■ **GIVEN RECORDS**:
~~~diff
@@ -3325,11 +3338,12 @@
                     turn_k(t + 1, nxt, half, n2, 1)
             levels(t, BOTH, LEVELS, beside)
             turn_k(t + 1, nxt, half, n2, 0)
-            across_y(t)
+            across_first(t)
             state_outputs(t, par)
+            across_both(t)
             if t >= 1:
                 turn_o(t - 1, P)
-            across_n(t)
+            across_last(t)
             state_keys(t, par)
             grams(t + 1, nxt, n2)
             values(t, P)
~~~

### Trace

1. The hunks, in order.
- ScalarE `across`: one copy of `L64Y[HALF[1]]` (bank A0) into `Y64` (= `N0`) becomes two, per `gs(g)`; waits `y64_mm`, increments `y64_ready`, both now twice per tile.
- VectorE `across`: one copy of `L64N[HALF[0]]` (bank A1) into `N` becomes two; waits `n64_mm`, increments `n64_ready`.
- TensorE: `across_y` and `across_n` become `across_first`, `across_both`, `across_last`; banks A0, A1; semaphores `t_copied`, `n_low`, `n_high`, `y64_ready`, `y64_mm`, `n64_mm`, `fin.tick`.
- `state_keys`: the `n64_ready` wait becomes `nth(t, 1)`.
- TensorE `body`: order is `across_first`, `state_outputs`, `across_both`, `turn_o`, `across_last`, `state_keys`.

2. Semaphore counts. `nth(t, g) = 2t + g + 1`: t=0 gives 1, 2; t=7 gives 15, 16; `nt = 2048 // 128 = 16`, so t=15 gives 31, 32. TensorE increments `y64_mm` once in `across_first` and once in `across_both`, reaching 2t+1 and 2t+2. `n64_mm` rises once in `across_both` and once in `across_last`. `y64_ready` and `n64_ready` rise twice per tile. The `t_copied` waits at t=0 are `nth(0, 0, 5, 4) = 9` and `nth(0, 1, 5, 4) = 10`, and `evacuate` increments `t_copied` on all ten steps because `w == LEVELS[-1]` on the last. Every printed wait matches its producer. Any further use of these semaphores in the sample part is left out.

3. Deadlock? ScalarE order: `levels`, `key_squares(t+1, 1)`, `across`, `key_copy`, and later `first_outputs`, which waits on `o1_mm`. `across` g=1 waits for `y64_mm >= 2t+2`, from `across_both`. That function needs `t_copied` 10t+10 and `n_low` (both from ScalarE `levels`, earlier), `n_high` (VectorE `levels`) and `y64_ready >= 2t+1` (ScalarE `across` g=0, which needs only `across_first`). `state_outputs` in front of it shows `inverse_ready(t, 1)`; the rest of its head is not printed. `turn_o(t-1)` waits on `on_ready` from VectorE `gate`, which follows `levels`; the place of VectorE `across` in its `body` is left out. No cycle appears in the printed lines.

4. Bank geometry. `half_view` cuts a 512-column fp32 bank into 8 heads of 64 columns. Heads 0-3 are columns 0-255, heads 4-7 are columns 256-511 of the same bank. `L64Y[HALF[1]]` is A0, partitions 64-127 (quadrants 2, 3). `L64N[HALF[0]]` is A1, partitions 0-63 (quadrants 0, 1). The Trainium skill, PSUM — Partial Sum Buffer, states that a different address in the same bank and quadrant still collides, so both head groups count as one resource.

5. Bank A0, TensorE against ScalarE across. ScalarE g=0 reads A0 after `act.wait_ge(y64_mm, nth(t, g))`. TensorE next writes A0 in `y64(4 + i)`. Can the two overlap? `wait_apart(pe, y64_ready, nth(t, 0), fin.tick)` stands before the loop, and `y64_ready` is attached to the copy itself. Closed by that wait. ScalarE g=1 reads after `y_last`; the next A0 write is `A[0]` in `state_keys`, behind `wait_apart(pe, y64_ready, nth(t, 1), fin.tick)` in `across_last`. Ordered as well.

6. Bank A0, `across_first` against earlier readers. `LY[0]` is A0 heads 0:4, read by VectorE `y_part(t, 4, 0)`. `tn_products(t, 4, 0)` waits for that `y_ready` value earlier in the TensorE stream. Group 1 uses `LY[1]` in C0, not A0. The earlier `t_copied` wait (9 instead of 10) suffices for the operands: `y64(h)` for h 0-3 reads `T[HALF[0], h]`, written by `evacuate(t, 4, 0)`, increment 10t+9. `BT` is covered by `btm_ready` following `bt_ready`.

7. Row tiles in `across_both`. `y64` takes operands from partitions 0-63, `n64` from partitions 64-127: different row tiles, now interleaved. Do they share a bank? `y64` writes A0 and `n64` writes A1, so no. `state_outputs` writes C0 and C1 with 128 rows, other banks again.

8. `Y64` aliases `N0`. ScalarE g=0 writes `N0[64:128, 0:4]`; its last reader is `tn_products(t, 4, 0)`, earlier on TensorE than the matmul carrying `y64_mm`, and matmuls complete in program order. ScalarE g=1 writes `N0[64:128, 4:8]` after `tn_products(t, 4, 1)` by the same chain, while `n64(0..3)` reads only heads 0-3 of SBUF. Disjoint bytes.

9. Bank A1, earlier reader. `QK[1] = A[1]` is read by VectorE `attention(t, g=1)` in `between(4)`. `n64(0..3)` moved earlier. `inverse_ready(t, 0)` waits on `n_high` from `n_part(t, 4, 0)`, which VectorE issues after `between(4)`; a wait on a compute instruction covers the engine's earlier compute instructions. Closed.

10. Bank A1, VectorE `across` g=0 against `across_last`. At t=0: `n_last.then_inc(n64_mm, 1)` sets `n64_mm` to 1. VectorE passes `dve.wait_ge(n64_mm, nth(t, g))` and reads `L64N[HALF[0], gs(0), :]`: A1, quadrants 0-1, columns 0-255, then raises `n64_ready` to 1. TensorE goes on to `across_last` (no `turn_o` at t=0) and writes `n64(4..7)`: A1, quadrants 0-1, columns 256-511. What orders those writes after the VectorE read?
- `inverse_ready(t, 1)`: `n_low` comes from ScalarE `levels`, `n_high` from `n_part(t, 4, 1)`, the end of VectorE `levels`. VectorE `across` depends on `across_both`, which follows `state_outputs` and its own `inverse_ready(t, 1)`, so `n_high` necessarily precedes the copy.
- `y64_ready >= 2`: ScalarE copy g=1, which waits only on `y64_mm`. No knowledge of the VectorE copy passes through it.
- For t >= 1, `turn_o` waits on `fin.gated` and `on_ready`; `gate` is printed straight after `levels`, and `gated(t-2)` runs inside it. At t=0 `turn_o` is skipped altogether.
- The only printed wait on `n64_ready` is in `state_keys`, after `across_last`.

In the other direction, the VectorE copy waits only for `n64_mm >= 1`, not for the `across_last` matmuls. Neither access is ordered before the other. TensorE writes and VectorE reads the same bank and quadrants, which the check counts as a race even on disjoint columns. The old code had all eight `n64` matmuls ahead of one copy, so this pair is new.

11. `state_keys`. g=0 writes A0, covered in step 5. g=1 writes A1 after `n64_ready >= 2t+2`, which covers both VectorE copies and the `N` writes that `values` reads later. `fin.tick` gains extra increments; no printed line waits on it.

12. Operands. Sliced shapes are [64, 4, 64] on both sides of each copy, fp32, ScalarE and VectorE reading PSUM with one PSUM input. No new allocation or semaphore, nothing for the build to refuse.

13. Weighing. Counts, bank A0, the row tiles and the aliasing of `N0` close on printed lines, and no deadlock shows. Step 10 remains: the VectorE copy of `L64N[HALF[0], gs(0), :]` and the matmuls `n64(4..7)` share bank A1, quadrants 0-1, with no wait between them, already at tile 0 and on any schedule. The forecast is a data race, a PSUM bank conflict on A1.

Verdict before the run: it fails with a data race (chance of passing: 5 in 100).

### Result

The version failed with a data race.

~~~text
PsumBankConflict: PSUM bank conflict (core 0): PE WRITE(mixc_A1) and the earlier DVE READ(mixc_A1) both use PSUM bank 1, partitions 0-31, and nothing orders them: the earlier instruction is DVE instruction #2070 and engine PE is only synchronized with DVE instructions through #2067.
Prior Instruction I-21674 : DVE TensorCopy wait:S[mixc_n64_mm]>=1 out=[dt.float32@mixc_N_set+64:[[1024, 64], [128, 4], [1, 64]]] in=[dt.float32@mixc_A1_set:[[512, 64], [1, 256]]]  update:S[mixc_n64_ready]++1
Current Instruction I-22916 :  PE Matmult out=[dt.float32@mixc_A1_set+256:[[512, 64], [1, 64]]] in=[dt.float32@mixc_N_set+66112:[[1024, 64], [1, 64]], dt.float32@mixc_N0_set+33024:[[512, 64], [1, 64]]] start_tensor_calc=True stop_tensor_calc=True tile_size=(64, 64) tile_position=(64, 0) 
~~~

■ **WHAT THE TASK REQUIRES**:
Count every line of the data above where "matmuls" appears, and give the total only.

■ **EXERCISE RESULT**:
3